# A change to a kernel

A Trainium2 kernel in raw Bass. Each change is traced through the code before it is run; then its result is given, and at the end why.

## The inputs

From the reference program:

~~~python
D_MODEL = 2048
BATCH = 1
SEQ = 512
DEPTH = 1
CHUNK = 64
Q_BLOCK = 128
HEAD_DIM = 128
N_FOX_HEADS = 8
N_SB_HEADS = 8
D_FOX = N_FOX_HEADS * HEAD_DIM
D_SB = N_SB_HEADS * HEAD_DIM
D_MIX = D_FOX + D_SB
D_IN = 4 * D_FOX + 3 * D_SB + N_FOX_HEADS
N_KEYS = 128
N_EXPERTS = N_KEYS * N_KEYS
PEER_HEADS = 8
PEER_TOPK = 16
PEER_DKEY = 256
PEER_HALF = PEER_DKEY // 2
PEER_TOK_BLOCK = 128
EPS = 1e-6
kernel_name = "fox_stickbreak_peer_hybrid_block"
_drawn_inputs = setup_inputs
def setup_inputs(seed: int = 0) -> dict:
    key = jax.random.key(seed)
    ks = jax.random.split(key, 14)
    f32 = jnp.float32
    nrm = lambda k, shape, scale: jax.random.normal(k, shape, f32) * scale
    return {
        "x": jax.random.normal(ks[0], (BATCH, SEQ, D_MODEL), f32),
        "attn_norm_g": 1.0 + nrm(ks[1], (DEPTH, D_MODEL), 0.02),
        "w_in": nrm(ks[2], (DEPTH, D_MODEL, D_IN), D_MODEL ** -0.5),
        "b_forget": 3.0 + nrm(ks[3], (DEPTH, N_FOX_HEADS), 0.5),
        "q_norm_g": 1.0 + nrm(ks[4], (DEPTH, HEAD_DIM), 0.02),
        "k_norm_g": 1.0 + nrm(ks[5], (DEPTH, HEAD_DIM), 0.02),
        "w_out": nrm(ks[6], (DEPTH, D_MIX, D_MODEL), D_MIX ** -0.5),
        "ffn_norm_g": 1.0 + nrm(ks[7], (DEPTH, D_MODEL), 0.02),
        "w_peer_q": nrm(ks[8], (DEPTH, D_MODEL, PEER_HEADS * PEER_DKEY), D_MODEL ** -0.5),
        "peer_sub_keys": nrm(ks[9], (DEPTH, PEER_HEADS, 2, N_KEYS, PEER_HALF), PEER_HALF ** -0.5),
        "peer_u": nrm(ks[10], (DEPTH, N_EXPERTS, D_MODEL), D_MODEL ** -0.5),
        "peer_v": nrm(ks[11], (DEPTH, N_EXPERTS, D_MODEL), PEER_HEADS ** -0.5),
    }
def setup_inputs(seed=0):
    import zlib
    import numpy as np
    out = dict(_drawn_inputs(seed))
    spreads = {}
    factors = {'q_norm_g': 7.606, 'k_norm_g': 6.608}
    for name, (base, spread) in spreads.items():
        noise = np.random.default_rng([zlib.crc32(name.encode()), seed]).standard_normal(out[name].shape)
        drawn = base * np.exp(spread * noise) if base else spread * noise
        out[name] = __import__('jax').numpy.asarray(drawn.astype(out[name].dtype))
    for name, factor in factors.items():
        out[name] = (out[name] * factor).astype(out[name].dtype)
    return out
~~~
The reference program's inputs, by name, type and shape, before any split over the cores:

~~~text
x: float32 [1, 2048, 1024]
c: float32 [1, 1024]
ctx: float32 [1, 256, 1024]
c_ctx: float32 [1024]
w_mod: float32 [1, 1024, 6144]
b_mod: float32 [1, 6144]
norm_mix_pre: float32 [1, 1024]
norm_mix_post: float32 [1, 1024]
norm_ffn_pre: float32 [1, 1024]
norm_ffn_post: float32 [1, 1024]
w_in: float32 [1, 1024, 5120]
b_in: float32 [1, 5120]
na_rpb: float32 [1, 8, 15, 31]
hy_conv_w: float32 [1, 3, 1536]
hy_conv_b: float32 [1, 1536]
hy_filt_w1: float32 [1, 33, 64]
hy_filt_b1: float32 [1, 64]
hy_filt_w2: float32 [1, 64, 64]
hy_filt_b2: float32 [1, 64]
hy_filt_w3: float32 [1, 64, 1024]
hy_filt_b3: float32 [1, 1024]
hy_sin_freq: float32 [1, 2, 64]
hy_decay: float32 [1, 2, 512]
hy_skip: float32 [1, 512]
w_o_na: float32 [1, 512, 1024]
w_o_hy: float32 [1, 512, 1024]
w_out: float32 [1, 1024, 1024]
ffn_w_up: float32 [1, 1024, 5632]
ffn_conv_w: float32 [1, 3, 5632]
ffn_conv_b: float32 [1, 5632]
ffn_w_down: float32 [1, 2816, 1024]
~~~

☆ ☆ ☆ ☆ ☆

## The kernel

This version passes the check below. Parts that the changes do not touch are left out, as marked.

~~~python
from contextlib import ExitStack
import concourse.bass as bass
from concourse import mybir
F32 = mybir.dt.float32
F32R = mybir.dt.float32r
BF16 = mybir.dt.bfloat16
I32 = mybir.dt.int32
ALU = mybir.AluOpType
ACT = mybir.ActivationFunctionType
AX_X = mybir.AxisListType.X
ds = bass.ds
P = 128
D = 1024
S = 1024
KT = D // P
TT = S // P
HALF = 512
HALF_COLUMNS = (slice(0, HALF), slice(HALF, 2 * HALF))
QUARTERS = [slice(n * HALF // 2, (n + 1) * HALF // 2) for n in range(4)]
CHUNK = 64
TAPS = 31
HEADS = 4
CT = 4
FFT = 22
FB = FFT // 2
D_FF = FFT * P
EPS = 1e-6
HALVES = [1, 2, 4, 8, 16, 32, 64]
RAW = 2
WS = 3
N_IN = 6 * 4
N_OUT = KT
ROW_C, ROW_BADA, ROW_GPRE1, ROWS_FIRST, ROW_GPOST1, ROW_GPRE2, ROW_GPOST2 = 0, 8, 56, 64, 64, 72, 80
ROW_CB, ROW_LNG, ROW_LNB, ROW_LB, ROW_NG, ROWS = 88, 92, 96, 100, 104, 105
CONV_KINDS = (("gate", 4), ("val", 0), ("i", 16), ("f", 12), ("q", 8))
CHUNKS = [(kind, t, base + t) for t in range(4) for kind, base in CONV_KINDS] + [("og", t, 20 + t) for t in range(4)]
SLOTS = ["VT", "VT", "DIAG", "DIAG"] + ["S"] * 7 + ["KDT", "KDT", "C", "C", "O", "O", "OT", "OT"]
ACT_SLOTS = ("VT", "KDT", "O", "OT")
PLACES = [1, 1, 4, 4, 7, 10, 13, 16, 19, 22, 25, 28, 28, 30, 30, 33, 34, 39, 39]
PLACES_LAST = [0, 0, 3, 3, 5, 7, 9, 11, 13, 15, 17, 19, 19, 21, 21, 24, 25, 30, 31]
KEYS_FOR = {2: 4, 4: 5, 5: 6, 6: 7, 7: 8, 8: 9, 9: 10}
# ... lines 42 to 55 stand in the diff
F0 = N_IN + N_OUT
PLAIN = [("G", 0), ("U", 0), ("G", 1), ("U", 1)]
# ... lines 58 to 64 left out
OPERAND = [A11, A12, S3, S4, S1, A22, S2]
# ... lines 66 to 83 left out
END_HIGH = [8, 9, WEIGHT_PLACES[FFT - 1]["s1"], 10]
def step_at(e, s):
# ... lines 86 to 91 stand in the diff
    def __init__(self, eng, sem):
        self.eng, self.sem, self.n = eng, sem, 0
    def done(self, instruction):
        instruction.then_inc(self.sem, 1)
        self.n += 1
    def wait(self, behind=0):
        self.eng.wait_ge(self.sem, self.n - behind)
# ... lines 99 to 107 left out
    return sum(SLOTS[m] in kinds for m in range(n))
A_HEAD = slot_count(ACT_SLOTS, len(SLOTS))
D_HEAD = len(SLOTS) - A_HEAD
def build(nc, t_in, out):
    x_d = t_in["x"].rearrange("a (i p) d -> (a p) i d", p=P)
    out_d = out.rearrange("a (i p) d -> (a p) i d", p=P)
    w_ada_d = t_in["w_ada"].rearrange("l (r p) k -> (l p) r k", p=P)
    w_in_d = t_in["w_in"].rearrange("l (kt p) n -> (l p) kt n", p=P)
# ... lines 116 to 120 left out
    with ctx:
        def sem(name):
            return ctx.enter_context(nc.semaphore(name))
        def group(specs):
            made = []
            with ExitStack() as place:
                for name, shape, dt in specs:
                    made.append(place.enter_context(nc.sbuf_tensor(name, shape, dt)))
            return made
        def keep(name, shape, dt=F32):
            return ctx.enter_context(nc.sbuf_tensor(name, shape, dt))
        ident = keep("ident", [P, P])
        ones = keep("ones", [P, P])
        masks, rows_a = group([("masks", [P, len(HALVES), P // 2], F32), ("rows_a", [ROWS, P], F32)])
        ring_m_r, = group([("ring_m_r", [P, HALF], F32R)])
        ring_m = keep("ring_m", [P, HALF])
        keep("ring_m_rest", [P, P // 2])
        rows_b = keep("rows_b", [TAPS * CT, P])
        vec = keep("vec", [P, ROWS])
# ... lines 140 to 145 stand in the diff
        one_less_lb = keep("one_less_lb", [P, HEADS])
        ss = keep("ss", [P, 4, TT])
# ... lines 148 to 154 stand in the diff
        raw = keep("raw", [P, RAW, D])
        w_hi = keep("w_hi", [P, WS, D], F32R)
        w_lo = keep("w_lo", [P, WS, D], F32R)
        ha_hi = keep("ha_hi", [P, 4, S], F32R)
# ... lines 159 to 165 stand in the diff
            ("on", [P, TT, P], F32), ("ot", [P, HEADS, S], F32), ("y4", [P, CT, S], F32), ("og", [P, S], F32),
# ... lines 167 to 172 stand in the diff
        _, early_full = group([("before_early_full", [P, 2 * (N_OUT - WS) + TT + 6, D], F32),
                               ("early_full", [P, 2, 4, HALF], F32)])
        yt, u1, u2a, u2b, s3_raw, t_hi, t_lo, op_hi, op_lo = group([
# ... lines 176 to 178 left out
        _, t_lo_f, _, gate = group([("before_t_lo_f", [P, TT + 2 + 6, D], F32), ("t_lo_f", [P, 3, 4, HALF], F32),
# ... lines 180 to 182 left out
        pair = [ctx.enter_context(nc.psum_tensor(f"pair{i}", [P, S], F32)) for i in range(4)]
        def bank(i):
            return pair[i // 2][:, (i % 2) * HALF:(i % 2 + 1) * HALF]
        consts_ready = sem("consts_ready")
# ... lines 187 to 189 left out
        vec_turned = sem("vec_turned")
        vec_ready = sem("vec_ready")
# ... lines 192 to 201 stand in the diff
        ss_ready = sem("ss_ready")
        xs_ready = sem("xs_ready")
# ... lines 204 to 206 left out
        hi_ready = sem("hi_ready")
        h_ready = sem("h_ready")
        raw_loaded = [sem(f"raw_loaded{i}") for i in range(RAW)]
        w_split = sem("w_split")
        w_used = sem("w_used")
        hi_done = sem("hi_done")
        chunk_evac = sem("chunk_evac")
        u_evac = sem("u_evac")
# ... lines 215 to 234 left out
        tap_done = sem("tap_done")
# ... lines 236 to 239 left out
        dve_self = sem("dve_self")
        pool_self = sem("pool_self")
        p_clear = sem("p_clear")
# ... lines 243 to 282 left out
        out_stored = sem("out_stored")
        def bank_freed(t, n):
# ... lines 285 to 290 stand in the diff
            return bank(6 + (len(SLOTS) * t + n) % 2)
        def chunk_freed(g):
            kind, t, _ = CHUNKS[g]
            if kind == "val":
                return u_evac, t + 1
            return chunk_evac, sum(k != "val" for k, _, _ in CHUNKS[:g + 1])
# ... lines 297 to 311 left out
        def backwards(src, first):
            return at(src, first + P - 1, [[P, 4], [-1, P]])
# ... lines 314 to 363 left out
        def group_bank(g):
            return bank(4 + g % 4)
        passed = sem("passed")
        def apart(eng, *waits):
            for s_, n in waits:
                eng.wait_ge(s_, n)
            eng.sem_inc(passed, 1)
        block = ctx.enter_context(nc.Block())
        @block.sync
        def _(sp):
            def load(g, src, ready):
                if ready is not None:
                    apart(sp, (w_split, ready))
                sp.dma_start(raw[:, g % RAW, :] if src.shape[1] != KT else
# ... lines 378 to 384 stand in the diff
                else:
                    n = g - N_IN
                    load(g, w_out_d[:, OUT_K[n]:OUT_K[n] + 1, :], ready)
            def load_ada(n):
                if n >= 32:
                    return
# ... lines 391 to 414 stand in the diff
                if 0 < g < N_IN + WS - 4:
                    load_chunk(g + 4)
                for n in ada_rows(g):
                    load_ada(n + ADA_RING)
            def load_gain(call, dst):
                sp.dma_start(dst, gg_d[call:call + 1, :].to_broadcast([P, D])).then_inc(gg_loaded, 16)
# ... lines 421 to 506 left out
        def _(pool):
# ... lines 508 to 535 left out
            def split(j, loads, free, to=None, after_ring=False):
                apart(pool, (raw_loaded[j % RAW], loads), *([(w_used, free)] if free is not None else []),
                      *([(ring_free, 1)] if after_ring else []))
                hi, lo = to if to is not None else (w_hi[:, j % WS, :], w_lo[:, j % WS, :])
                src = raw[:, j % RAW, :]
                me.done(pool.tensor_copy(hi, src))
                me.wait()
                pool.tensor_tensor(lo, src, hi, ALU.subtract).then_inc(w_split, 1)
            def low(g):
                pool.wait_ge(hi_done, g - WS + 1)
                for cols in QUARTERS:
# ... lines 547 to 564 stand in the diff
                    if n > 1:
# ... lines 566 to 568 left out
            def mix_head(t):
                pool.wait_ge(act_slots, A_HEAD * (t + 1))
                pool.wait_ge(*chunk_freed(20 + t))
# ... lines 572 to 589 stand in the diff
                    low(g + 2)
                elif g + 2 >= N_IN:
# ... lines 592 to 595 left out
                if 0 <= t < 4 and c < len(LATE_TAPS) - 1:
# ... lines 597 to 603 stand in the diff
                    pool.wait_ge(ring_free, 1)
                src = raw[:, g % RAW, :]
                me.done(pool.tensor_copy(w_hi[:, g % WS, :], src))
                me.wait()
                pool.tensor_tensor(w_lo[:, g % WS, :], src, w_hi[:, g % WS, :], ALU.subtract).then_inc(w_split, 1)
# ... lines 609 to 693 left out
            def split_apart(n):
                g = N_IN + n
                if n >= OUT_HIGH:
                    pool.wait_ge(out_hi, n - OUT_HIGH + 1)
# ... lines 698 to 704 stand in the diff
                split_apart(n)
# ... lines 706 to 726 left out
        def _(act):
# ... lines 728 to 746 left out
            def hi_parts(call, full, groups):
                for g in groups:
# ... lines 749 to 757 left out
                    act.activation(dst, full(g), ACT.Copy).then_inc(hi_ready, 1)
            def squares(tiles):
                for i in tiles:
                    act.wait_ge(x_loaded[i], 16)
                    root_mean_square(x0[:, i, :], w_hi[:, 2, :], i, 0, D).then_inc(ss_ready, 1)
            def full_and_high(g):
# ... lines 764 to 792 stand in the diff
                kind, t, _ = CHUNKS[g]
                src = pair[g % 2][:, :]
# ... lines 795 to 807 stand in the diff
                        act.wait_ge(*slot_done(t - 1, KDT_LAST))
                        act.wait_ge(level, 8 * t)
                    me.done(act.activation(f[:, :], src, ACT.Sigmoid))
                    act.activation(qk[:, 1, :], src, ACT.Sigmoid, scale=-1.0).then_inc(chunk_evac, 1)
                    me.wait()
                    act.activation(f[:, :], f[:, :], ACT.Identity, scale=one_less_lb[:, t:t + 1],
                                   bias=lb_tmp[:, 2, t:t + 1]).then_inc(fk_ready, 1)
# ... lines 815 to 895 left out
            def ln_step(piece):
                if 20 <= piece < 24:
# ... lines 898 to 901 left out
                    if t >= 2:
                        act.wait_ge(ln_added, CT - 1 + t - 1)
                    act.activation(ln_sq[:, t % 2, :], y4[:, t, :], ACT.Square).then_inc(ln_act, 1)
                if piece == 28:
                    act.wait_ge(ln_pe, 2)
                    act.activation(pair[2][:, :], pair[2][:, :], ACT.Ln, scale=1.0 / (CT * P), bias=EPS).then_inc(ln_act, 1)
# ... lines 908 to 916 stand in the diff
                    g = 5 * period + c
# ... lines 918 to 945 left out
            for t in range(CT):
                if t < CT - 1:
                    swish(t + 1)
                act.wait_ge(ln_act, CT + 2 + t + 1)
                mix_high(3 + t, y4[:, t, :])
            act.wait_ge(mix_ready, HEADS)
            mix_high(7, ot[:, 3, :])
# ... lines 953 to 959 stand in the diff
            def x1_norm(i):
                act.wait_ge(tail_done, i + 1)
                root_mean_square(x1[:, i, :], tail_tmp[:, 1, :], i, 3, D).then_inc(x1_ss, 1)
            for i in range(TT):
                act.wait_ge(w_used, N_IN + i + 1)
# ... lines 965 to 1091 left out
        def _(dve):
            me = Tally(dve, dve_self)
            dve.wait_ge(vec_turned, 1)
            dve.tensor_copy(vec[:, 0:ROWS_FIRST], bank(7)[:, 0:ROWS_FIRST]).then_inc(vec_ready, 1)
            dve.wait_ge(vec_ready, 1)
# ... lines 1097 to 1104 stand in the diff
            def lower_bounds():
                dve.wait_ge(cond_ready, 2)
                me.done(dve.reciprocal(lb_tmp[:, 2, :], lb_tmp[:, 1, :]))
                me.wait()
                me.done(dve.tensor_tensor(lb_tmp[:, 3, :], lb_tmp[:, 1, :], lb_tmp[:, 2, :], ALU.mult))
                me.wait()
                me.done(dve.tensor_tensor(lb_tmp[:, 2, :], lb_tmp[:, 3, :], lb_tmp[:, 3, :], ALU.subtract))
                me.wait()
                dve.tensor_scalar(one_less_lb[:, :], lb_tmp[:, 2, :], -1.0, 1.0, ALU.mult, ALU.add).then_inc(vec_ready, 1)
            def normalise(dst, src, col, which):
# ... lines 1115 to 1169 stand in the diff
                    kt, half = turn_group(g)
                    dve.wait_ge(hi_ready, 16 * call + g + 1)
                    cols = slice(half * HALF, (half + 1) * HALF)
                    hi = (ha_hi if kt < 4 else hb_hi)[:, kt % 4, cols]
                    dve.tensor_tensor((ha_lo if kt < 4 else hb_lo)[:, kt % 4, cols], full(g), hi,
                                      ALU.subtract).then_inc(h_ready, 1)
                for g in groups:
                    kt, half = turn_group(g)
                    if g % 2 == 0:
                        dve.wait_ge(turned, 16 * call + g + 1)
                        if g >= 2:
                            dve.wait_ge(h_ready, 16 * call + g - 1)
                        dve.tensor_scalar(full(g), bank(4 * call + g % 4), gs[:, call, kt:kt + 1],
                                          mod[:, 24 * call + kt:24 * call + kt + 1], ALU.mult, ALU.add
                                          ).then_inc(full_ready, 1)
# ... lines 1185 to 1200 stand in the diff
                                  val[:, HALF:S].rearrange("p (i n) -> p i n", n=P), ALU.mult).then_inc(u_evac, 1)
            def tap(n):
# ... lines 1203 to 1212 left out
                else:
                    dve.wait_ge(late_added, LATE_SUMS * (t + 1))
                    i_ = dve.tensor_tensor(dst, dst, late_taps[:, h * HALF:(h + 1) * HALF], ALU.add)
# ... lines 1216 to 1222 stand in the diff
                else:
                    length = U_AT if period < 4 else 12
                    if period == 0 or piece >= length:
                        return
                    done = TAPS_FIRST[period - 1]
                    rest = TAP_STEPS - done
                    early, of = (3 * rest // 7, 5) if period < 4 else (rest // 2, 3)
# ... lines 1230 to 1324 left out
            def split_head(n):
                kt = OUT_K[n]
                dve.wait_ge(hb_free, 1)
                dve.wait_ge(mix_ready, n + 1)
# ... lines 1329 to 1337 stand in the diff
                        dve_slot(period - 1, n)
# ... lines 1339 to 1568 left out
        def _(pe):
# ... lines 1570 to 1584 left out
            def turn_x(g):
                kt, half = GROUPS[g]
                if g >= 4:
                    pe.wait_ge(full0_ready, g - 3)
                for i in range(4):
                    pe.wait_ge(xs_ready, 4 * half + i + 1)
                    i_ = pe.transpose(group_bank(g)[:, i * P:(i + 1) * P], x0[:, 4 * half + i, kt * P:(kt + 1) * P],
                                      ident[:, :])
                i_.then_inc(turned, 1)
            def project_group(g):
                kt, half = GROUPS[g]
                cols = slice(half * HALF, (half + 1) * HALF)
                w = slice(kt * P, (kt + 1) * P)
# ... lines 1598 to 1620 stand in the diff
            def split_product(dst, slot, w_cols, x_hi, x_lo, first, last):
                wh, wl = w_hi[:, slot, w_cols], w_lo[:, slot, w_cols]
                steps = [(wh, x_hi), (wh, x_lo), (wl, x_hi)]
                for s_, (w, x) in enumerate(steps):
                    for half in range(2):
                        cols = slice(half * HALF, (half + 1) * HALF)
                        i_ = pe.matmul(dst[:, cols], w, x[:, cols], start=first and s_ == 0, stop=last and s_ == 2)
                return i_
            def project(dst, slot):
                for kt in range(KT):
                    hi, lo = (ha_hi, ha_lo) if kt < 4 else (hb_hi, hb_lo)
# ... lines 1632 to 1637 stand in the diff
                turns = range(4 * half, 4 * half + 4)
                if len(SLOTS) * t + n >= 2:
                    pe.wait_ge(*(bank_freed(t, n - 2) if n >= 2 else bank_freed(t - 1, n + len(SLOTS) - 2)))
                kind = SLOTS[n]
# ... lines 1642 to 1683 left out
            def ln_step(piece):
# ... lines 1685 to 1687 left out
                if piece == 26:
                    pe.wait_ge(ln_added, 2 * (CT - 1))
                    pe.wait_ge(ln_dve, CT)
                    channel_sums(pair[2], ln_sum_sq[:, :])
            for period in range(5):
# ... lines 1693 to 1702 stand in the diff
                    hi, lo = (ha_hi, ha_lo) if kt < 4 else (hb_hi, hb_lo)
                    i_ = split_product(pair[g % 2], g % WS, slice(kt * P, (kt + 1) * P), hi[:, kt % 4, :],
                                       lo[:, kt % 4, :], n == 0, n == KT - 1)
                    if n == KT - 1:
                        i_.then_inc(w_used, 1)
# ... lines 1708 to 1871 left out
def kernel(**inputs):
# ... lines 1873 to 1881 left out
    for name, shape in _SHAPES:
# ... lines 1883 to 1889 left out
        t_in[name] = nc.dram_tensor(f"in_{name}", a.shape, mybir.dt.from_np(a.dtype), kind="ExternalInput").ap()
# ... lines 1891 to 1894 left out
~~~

☆ ☆ ☆ ☆ ☆

# [What the exercise asks]
Quote the listing above, but only from the line that shows "kind = SLOTS[n]" through the line that shows "i_ = split_product(pair[g".

# [Output]
                kind = SLOTS[n]
# ... lines 1642 to 1683 left out
            def ln_step(piece):
# ... lines 1685 to 1687 left out
                if piece == 26:
                    pe.wait_ge(ln_added, 2 * (CT - 1))
                    pe.wait_ge(ln_dve, CT)
                    channel_sums(pair[2], ln_sum_sq[:, :])
            for period in range(5):
# ... lines 1693 to 1702 stand in the diff
                    hi, lo = (ha_hi, ha_lo) if kt < 4 else (hb_hi, hb_lo)
                    i_ = split_product(pair[g % 2], g % WS, slice(kt * P, (kt + 1) * P), hi[:, kt % 4, :],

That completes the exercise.